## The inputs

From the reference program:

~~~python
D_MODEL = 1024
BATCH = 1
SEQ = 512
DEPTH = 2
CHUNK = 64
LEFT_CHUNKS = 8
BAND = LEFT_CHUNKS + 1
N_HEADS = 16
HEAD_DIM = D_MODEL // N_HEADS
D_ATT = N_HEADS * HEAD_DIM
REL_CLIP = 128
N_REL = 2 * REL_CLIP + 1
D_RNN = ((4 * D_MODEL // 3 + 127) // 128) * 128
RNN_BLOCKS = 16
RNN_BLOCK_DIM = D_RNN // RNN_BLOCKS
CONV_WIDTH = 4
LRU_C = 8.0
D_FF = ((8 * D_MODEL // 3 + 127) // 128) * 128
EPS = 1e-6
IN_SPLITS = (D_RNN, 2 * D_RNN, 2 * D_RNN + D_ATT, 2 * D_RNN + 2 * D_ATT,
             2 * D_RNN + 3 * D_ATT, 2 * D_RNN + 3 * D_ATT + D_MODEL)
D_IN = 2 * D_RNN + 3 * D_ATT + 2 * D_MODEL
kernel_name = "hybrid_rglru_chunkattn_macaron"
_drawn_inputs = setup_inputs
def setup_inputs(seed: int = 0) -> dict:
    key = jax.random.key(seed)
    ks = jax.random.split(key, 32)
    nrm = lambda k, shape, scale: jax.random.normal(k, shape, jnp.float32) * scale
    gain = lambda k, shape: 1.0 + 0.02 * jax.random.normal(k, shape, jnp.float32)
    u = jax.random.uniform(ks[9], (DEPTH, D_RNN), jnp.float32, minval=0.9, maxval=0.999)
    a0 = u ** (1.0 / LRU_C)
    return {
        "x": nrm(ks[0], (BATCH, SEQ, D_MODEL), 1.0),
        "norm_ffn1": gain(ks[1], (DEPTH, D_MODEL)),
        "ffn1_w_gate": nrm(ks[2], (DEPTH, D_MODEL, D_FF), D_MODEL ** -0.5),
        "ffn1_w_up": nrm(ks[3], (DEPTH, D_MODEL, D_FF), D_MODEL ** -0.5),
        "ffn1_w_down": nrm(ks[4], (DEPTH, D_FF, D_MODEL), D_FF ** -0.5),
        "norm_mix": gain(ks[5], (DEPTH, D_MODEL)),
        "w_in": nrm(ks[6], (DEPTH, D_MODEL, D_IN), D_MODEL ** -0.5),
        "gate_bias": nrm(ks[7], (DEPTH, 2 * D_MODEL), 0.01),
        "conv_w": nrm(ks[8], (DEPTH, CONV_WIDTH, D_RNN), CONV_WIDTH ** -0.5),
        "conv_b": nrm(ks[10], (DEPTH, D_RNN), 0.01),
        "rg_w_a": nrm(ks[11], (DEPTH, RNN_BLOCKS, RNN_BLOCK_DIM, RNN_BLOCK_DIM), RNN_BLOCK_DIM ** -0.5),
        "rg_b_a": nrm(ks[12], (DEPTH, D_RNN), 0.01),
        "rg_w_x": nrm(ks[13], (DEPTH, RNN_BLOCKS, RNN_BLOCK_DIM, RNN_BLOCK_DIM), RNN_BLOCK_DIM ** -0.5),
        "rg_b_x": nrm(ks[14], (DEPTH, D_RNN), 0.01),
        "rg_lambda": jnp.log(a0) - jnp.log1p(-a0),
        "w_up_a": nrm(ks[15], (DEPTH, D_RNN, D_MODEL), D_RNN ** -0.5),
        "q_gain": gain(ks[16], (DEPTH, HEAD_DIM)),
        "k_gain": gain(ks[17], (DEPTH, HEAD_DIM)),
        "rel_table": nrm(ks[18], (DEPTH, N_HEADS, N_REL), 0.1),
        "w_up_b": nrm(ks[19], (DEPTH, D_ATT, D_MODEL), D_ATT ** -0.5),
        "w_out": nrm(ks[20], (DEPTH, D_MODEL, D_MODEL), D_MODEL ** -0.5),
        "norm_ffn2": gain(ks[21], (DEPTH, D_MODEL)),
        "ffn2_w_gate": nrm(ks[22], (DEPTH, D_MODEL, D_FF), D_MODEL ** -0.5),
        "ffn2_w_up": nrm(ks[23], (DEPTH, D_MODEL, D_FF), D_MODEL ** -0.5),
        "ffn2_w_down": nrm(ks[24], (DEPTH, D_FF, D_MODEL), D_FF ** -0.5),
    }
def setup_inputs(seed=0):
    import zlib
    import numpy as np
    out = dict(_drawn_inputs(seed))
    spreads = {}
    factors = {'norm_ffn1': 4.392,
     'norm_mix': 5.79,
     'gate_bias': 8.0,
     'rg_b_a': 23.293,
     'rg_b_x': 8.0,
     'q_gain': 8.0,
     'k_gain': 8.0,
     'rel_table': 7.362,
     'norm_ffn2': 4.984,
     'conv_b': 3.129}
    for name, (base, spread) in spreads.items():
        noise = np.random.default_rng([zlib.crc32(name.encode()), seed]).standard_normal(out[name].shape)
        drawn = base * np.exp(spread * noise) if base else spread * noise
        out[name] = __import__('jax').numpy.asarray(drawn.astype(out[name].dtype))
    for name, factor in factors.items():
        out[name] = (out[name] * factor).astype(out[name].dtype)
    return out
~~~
⁂
■ **Work task**
The lines to return are those in the material above that hold "astype".

■ **Solution**
        out[name] = __import__('jax').numpy.asarray(drawn.astype(out[name].dtype))
        out[name] = (out[name] * factor).astype(out[name].dtype)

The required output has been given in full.